TASK DIRECTIONS: Report how many lines in the data include "path", with the number as the only reply.

╭─ INPUT

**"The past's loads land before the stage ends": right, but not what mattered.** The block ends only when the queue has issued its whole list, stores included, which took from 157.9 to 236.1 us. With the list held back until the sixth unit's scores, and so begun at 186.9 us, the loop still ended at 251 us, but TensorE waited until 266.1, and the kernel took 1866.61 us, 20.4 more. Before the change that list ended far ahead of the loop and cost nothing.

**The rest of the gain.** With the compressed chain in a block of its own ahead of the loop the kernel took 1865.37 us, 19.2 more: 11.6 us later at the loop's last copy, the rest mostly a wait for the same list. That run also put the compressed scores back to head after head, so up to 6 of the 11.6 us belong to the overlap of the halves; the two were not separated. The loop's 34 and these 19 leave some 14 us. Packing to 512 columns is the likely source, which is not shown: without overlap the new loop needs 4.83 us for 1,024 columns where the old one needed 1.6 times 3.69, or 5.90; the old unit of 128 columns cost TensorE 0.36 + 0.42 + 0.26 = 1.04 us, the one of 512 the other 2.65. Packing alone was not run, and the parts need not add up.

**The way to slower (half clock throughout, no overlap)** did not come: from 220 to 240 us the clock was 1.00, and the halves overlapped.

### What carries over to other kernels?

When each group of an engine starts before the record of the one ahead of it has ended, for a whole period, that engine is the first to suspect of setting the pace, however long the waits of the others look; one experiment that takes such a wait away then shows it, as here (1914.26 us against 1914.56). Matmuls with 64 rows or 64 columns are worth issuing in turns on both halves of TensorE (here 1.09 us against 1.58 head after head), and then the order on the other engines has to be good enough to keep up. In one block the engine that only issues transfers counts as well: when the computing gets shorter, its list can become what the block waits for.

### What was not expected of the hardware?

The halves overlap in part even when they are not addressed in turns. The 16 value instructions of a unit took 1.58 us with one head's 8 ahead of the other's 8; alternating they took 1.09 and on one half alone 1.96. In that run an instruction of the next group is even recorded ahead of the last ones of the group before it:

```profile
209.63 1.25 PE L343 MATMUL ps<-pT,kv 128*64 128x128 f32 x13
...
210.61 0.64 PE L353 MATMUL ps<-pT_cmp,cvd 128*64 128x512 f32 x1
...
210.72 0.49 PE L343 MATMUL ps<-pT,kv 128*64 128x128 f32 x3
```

╰─
╭─ INPUT

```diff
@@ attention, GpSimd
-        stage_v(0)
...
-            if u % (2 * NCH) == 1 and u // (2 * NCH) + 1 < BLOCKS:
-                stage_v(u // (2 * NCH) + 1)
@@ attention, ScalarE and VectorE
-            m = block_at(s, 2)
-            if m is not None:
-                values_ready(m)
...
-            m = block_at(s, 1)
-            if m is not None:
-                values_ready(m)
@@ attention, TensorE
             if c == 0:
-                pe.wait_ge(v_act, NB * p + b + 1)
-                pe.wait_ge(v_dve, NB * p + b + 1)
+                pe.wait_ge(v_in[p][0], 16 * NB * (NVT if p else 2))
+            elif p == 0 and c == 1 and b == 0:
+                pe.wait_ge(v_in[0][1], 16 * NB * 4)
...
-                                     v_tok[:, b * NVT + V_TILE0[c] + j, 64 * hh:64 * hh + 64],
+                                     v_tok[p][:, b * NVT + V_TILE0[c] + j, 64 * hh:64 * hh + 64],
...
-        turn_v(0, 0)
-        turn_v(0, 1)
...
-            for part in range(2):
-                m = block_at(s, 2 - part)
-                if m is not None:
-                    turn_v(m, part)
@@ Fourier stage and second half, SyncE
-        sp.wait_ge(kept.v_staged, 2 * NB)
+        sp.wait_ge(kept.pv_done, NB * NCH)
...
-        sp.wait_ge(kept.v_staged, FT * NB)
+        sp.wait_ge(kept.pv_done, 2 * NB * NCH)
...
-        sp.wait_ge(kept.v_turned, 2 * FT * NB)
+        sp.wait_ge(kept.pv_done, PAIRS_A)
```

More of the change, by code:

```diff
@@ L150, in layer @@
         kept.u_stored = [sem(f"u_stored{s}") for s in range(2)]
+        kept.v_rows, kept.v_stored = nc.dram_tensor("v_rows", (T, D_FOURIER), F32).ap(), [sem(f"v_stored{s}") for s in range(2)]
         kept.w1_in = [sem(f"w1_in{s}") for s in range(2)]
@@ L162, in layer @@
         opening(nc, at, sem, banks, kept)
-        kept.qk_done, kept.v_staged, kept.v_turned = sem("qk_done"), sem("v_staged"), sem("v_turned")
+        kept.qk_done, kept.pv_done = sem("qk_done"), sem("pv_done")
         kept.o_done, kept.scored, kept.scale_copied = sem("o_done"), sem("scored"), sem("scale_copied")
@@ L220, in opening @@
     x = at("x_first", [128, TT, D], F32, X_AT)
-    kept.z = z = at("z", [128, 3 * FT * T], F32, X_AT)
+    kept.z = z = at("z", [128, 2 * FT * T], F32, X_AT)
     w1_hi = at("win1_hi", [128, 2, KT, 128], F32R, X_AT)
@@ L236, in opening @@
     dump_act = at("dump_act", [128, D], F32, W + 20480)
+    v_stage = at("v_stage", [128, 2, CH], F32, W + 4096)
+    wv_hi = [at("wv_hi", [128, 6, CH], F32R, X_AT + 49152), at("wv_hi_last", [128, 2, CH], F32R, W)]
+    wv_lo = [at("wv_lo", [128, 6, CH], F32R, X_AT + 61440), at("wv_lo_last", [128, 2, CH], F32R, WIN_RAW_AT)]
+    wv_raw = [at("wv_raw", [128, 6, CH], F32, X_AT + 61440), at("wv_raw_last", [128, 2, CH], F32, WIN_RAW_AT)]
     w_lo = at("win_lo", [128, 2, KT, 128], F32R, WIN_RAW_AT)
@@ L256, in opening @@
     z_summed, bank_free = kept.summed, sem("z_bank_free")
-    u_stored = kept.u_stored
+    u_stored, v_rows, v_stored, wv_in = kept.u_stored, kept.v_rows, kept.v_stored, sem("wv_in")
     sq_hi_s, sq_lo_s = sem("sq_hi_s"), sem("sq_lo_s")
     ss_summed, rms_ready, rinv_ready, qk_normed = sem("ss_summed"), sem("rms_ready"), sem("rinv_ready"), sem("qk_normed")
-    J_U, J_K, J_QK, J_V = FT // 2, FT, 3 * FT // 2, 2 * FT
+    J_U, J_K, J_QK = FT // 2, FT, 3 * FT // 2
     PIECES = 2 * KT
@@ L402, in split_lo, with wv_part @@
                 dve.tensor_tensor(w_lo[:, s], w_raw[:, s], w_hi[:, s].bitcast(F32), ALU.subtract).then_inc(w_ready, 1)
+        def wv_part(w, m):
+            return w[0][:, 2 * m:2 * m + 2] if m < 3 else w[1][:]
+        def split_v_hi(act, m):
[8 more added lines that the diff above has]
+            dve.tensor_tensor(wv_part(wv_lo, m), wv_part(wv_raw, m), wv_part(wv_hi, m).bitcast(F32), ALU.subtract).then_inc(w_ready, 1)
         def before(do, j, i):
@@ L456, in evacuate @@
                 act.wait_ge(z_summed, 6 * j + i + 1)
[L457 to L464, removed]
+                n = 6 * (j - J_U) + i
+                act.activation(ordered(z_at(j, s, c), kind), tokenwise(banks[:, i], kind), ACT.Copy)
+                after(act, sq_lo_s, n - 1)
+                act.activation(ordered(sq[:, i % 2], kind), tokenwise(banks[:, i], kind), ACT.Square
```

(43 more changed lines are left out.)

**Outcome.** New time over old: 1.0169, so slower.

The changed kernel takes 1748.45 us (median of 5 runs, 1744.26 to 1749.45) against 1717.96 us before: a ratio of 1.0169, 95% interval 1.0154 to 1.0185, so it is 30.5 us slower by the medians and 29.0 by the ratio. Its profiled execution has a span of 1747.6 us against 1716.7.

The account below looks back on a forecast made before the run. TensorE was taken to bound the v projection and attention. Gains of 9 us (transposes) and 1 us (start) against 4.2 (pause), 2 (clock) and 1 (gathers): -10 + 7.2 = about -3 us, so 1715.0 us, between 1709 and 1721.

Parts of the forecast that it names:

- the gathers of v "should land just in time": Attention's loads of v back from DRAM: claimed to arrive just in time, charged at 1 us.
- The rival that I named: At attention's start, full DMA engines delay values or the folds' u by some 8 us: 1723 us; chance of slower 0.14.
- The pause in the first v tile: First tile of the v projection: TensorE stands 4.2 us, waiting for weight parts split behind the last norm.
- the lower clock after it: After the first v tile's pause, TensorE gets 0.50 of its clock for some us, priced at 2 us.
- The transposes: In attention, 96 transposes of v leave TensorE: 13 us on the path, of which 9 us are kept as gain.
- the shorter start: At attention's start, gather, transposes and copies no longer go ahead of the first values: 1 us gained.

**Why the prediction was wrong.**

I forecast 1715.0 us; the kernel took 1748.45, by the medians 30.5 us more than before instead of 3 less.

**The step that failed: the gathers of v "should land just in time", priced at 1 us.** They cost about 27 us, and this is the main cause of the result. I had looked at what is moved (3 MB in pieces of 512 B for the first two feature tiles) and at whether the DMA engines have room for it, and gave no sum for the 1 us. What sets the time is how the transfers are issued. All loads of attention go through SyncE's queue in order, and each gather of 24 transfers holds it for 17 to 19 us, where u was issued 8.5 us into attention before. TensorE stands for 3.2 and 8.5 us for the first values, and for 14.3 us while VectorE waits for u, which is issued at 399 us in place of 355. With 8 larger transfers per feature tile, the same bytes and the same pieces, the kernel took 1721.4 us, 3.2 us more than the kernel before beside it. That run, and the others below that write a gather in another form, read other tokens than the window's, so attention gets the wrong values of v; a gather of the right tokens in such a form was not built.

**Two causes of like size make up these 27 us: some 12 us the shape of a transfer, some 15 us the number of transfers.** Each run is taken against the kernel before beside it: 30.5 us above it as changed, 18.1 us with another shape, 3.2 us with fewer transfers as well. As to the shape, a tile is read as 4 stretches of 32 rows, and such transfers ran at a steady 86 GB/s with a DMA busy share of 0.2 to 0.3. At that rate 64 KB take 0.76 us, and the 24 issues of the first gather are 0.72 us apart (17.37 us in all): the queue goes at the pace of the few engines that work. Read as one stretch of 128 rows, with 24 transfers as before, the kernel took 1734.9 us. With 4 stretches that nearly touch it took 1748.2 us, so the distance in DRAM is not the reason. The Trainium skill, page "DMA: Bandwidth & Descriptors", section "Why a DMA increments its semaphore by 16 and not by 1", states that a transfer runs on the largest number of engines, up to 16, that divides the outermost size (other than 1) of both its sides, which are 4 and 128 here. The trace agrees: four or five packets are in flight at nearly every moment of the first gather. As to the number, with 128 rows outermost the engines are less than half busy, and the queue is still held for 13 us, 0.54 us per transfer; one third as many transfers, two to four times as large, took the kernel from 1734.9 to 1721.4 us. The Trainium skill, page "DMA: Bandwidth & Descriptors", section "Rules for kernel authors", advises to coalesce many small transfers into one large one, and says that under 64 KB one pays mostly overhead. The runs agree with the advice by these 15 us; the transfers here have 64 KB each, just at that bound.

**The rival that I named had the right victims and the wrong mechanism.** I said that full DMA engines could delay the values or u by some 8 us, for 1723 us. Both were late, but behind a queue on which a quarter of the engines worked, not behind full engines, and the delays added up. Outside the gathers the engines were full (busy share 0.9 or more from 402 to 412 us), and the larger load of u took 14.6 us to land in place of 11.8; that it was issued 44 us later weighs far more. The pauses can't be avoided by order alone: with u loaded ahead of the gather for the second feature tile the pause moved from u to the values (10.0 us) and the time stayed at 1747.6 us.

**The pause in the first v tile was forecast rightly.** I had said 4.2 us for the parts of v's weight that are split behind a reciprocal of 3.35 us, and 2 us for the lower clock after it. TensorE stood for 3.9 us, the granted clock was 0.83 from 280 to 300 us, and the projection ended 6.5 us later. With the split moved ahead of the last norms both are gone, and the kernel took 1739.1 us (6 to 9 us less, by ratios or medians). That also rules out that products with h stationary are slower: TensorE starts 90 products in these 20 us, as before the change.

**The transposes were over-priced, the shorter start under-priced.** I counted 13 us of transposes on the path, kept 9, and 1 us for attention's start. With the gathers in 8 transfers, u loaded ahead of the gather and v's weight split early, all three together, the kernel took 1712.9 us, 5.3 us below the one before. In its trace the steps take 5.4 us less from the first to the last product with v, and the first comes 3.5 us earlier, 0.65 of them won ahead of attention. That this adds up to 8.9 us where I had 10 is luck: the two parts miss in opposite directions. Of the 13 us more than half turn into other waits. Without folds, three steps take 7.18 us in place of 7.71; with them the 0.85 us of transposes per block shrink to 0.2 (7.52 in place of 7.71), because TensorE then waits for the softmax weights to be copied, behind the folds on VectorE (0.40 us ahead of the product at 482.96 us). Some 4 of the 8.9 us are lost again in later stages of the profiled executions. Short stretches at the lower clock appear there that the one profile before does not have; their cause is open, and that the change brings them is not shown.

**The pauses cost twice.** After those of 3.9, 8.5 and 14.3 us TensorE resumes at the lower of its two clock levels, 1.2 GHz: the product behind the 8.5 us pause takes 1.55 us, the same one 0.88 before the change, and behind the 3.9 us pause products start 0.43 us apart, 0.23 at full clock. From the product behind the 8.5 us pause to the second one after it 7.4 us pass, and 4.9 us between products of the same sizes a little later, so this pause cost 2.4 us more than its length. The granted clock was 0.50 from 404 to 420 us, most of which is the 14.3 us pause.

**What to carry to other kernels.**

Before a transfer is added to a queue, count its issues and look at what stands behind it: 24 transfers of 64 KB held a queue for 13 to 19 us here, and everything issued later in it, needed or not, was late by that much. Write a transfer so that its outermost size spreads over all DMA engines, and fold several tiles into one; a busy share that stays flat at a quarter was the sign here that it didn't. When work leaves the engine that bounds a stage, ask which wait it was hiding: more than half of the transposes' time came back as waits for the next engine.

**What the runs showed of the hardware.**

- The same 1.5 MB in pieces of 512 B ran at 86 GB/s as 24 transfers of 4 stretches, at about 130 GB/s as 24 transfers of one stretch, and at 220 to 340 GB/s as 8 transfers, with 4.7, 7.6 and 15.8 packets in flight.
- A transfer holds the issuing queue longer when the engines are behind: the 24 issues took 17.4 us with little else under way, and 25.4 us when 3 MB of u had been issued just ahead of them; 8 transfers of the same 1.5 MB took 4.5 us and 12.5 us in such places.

╰─
╭─ INPUT

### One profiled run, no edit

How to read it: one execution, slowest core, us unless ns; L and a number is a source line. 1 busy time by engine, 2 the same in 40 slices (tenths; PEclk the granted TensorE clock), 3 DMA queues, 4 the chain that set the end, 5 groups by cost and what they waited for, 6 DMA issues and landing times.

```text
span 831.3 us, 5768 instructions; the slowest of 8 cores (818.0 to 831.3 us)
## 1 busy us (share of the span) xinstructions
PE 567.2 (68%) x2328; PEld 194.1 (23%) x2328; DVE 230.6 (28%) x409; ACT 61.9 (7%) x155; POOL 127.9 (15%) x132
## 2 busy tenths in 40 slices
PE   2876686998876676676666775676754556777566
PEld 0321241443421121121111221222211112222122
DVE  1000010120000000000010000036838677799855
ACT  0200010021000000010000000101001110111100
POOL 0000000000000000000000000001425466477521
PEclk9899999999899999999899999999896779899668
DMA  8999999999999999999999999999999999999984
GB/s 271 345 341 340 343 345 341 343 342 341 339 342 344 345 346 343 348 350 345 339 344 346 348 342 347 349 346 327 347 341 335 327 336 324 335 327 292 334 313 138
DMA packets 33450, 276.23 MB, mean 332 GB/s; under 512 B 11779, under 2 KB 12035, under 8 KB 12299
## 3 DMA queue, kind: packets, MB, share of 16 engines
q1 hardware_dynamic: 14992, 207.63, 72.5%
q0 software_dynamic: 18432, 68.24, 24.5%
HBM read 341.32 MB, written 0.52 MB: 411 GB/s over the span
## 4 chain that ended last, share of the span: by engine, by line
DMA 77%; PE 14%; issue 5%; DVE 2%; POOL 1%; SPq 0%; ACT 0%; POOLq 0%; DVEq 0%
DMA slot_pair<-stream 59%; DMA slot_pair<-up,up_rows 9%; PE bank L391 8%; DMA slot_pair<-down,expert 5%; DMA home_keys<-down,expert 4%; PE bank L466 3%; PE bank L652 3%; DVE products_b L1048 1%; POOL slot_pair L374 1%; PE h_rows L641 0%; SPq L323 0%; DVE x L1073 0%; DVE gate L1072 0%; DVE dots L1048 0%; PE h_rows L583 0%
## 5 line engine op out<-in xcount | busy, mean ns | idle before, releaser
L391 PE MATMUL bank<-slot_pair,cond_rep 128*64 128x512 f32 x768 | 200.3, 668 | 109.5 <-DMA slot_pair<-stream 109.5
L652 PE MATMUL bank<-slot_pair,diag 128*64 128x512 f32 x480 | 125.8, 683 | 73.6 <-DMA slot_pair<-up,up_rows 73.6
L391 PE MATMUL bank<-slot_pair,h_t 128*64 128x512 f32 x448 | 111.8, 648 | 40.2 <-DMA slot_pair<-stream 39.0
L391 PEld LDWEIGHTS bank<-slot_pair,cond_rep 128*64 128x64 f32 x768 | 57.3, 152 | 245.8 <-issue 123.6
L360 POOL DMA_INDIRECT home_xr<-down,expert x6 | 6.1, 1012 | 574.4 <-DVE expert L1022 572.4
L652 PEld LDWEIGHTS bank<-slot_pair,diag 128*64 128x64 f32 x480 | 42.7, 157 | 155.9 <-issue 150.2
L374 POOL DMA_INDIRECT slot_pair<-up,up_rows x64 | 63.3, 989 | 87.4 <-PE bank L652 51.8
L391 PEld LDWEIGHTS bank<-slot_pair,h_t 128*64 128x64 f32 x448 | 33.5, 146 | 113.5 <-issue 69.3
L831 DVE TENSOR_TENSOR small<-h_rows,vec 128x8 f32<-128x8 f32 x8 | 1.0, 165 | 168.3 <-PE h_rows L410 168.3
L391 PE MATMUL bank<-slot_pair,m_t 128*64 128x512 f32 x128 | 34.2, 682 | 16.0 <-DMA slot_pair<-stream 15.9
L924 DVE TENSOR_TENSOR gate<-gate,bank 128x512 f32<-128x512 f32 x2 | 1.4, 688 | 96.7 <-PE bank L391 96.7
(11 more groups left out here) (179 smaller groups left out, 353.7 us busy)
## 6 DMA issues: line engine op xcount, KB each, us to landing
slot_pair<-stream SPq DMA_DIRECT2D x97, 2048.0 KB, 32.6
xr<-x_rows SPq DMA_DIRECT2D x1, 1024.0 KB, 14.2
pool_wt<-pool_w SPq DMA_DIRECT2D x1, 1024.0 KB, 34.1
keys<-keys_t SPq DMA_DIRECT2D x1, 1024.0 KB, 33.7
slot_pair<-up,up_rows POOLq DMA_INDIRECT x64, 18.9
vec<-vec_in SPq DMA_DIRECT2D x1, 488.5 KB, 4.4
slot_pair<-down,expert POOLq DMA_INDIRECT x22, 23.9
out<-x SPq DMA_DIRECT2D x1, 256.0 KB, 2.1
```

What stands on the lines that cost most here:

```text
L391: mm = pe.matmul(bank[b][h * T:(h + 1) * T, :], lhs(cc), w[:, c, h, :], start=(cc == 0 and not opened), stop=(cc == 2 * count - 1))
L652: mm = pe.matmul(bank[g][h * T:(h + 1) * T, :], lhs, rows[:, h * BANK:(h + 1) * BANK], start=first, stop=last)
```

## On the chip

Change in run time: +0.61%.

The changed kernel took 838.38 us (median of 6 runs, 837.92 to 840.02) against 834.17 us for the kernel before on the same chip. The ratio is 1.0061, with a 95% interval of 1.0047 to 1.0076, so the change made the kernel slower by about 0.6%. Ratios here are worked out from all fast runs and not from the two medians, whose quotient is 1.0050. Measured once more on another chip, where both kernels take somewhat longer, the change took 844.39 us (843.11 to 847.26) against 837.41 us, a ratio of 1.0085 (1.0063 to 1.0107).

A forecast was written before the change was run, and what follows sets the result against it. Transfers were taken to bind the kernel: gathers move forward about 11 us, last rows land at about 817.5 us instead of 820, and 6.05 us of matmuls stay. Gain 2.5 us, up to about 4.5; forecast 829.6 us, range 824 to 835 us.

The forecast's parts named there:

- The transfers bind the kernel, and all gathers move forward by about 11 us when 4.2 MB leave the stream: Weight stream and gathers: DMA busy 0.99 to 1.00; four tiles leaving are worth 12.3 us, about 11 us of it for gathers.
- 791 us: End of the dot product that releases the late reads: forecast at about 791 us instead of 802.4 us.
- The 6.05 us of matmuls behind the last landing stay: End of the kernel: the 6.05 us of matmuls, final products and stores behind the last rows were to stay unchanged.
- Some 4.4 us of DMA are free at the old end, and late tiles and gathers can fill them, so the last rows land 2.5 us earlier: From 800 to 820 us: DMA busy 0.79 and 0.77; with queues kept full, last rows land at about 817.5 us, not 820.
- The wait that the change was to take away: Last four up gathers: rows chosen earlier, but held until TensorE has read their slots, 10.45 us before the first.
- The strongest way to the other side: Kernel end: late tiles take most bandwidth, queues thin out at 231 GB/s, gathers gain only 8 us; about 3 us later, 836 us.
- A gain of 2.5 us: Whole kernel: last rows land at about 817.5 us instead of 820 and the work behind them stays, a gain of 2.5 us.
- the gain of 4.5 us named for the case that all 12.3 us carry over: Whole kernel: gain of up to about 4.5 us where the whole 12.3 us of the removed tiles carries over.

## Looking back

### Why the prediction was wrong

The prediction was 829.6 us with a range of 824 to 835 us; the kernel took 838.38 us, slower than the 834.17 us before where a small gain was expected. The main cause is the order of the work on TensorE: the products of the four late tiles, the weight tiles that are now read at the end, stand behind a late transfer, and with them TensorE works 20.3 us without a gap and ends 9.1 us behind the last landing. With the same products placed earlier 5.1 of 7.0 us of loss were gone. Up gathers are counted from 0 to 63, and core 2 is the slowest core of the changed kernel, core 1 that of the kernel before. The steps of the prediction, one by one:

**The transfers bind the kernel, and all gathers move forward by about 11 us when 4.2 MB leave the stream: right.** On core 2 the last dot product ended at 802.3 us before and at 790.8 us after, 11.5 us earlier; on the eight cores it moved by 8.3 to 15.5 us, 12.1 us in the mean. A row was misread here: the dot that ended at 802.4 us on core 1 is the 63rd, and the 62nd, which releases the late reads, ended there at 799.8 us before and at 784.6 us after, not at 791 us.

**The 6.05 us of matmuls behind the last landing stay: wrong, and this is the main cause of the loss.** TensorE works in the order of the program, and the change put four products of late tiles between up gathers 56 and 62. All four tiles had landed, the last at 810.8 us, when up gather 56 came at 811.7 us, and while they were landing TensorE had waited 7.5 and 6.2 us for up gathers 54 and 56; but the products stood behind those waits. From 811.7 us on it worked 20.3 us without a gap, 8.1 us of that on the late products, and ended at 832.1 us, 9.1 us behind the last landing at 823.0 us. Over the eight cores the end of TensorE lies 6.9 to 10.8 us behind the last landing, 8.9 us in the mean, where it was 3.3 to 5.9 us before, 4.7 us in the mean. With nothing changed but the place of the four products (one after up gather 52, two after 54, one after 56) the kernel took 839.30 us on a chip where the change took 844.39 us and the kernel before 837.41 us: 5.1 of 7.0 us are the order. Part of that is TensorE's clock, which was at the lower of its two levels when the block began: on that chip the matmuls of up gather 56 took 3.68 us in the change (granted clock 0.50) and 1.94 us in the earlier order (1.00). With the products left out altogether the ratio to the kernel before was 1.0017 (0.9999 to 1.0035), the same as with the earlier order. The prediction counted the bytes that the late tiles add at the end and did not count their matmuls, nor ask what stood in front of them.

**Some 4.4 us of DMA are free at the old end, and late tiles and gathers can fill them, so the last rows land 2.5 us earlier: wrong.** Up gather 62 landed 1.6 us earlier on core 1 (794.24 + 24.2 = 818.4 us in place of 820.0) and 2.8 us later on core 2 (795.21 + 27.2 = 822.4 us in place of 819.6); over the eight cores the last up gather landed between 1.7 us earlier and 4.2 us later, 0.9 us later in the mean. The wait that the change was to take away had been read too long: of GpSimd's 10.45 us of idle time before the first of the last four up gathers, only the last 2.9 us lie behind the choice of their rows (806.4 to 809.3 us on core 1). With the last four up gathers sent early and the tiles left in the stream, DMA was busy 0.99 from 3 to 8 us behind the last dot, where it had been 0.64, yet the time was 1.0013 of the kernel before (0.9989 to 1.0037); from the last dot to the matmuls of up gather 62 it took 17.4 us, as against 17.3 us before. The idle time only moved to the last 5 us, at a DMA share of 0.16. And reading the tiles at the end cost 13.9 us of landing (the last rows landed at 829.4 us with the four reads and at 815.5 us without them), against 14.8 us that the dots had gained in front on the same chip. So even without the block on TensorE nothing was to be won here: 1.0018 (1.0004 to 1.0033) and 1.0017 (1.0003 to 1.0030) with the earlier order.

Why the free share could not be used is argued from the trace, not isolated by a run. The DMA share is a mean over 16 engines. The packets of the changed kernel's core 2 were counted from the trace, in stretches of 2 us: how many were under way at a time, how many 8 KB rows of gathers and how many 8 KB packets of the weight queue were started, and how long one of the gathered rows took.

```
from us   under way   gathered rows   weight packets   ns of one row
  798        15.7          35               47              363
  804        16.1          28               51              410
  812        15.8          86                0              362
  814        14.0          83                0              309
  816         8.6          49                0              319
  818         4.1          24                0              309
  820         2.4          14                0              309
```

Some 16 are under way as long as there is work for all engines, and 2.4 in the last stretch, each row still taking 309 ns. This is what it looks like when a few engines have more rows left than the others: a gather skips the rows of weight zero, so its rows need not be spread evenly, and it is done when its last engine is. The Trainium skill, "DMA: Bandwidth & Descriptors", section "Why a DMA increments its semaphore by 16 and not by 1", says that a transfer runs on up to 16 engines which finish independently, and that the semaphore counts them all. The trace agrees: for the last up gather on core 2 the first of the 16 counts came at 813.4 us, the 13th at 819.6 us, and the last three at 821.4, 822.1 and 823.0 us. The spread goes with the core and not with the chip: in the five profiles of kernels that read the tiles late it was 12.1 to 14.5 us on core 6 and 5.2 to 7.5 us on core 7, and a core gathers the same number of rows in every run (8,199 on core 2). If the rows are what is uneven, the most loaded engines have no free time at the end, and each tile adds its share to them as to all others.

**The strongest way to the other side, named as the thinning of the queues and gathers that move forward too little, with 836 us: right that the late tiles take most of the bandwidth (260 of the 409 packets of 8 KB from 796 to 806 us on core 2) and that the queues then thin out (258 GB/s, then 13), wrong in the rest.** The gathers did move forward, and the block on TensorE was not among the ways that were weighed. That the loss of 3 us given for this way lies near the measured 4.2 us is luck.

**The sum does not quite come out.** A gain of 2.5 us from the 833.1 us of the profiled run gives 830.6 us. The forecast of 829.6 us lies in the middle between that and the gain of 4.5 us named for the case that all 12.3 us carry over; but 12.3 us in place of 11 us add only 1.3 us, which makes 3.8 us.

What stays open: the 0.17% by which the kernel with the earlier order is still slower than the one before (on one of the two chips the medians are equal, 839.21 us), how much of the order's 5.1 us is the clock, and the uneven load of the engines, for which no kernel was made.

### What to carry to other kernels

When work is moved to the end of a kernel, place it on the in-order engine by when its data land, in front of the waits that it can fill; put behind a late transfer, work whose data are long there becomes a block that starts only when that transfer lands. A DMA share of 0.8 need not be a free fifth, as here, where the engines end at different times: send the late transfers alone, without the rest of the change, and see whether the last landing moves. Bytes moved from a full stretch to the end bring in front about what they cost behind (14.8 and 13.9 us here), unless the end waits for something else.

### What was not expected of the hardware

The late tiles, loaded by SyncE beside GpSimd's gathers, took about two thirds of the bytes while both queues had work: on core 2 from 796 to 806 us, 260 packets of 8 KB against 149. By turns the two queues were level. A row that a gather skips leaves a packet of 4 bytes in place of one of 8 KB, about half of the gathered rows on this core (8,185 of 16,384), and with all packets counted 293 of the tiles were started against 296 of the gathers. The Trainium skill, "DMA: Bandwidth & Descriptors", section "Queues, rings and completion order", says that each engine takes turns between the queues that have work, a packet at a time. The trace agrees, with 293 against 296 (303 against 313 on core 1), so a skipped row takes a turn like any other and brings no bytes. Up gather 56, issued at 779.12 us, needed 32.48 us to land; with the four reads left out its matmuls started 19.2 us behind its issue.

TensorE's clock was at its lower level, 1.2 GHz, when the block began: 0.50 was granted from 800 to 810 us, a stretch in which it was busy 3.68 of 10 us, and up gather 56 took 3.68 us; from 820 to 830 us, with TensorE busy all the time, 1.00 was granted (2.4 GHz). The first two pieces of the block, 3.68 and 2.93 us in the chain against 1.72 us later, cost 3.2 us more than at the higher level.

╰─

ANSWER FOR THE TASK: 2